Data items:
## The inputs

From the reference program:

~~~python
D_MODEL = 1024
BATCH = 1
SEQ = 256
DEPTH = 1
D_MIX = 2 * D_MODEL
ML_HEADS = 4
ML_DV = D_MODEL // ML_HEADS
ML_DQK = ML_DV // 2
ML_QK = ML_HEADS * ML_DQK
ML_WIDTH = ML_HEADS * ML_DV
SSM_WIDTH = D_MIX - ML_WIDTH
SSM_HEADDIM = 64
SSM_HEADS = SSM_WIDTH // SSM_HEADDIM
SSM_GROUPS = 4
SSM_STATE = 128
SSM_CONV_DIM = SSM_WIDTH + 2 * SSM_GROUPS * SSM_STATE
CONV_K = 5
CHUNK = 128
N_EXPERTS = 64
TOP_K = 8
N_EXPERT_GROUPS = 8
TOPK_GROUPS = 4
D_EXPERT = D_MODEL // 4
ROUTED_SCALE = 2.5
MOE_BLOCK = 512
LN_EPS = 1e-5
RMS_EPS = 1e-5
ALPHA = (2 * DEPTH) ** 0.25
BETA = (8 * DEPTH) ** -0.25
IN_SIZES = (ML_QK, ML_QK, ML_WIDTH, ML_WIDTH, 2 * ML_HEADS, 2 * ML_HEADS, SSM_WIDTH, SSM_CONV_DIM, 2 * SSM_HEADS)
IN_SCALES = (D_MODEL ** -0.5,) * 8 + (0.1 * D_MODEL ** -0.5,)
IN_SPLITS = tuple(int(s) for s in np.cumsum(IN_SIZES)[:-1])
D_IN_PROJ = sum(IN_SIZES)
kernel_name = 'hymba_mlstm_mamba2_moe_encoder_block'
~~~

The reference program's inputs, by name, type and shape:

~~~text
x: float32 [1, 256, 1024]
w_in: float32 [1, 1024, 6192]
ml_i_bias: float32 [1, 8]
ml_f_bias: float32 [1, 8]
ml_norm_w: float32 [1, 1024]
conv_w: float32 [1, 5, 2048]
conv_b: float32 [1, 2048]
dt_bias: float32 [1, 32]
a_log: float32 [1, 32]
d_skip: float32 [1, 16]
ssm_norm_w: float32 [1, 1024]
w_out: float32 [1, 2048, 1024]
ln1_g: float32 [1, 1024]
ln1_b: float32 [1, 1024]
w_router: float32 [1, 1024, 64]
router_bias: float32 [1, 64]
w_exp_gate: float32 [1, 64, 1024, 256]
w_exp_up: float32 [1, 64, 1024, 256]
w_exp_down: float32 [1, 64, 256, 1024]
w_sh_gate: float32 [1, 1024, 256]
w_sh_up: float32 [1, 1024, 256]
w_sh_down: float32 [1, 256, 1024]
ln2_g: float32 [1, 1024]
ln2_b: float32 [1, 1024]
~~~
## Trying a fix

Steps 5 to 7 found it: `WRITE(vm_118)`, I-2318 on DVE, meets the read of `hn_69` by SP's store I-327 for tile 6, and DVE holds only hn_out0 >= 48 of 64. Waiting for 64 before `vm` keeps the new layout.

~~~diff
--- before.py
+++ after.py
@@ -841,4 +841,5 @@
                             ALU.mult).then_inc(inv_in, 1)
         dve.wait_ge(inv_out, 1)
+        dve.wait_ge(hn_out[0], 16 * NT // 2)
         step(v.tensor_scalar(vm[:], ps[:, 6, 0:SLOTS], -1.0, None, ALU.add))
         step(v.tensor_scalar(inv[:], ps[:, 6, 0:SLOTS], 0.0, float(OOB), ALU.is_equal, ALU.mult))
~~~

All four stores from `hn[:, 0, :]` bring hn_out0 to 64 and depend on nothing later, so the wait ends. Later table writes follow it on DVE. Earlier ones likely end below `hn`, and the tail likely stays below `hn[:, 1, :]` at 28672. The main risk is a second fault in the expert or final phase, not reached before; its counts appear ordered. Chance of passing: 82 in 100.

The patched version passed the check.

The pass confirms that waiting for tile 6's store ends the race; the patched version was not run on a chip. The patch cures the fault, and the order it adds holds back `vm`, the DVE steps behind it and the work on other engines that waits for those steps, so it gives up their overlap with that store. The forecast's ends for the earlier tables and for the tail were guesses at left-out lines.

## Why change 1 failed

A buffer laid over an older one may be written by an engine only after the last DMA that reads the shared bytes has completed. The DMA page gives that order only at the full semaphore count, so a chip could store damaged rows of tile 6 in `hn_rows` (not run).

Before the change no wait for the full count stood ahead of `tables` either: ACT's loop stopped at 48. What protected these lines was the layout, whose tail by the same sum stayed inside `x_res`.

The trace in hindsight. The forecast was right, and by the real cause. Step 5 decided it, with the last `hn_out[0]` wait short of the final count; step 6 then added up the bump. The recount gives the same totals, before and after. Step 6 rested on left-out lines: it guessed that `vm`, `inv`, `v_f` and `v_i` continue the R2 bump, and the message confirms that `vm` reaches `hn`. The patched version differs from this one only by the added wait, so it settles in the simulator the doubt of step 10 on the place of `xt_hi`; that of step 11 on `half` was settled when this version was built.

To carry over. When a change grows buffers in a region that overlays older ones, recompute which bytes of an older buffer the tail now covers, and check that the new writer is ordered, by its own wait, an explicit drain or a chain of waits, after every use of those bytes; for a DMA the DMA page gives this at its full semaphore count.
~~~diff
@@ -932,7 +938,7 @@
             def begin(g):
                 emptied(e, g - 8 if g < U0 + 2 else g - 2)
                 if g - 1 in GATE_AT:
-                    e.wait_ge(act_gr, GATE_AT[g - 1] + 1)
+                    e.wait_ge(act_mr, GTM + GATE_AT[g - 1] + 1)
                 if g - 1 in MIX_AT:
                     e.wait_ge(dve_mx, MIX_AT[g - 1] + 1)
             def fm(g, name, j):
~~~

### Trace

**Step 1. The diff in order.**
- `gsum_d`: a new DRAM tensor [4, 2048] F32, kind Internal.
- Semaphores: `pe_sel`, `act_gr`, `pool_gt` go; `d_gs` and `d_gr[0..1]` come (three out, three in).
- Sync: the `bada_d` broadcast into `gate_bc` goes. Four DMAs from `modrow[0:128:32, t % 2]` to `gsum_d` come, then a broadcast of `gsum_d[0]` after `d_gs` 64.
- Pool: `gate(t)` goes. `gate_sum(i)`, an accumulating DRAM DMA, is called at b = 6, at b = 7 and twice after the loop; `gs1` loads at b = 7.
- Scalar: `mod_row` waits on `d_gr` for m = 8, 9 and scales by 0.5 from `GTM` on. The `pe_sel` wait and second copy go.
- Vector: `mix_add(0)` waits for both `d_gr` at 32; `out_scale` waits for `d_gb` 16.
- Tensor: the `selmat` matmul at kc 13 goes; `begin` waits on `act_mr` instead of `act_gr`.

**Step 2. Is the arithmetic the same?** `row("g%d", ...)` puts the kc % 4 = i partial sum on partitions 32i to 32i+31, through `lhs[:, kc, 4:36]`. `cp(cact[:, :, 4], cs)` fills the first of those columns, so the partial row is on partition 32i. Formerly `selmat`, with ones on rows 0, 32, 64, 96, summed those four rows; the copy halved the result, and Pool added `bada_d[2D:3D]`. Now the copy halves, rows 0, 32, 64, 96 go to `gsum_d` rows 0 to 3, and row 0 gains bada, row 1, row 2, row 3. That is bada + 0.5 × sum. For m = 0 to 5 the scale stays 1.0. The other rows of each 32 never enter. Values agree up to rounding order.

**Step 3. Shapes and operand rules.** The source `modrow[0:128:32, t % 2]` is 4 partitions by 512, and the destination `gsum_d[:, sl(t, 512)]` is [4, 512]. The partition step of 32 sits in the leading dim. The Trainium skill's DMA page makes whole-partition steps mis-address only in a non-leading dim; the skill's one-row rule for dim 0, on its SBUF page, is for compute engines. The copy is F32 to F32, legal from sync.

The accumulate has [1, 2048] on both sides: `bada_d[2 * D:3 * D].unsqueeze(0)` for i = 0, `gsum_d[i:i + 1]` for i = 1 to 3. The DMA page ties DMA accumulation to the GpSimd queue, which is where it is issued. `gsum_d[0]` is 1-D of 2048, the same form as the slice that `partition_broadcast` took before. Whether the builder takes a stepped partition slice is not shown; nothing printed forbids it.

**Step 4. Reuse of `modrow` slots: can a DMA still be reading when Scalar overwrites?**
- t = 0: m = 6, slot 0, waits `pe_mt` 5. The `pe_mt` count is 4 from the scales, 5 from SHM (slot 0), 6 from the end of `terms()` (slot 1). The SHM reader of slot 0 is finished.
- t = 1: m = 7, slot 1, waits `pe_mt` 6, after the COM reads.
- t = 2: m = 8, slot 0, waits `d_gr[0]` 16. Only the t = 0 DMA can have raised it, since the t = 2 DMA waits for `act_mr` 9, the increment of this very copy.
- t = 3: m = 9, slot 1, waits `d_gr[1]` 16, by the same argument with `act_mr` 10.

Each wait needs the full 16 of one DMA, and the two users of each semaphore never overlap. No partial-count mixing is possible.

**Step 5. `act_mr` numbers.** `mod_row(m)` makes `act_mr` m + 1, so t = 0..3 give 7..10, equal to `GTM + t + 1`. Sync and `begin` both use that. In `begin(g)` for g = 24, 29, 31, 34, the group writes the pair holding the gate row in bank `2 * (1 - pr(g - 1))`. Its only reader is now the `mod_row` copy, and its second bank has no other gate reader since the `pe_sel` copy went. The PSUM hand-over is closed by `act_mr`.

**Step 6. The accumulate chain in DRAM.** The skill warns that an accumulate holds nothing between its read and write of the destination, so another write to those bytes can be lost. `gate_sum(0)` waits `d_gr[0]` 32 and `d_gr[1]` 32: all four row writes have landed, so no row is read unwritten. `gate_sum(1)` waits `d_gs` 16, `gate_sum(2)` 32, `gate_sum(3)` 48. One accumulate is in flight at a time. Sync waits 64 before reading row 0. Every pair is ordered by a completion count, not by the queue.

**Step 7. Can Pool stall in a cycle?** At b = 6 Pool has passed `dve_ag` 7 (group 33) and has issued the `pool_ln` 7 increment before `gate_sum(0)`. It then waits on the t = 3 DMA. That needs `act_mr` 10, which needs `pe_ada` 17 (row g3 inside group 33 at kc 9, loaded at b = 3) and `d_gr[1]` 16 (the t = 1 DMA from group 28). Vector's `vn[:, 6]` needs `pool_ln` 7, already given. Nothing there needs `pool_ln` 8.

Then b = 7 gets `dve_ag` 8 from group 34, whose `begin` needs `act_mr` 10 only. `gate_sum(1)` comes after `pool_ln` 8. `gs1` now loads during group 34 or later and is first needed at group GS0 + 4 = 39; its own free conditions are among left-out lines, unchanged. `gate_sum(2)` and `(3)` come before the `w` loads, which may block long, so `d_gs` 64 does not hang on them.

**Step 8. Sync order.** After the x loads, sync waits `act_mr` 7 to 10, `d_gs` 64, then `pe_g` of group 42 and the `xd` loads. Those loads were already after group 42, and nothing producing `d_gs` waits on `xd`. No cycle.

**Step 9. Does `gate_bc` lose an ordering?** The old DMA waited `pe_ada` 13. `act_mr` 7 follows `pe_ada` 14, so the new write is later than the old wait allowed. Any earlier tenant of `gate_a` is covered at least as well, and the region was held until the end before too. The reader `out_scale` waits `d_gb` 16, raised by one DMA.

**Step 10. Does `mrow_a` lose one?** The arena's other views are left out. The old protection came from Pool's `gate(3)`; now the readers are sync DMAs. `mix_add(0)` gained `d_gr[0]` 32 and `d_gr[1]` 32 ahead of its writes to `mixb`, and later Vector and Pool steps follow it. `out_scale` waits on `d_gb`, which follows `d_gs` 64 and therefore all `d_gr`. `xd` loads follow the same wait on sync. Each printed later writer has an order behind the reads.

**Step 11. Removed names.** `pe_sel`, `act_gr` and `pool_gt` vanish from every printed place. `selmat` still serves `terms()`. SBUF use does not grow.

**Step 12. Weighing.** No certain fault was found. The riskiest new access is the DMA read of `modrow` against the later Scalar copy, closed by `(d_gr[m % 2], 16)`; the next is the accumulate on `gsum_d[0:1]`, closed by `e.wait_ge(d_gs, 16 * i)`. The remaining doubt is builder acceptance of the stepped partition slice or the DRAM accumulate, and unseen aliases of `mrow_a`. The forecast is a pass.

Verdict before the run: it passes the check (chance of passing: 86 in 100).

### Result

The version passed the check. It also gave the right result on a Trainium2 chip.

What you need to do — Scan the entries above for the line containing "give 7..10, equal", and copy it and all lines after it exactly, down to and including the line containing "Then b = 7 gets".

Expected answer —
**Step 5. `act_mr` numbers.** `mod_row(m)` makes `act_mr` m + 1, so t = 0..3 give 7..10, equal to `GTM + t + 1`. Sync and `begin` both use that. In `begin(g)` for g = 24, 29, 31, 34, the group writes the pair holding the gate row in bank `2 * (1 - pr(g - 1))`. Its only reader is now the `mod_row` copy, and its second bank has no other gate reader since the `pe_sel` copy went. The PSUM hand-over is closed by `act_mr`.

**Step 6. The accumulate chain in DRAM.** The skill warns that an accumulate holds nothing between its read and write of the destination, so another write to those bytes can be lost. `gate_sum(0)` waits `d_gr[0]` 32 and `d_gr[1]` 32: all four row writes have landed, so no row is read unwritten. `gate_sum(1)` waits `d_gs` 16, `gate_sum(2)` 32, `gate_sum(3)` 48. One accumulate is in flight at a time. Sync waits 64 before reading row 0. Every pair is ordered by a completion count, not by the queue.

**Step 7. Can Pool stall in a cycle?** At b = 6 Pool has passed `dve_ag` 7 (group 33) and has issued the `pool_ln` 7 increment before `gate_sum(0)`. It then waits on the t = 3 DMA. That needs `act_mr` 10, which needs `pe_ada` 17 (row g3 inside group 33 at kc 9, loaded at b = 3) and `d_gr[1]` 16 (the t = 1 DMA from group 28). Vector's `vn[:, 6]` needs `pool_ln` 7, already given. Nothing there needs `pool_ln` 8.

Then b = 7 gets `dve_ag` 8 from group 34, whose `begin` needs `act_mr` 10 only. `gate_sum(1)` comes after `pool_ln` 8. `gs1` now loads during group 34 or later and is first needed at group GS0 + 4 = 39; its own free conditions are among left-out lines, unchanged. `gate_sum(2)` and `(3)` come before the `w` loads, which may block long, so `d_gs` 64 does not hang on them.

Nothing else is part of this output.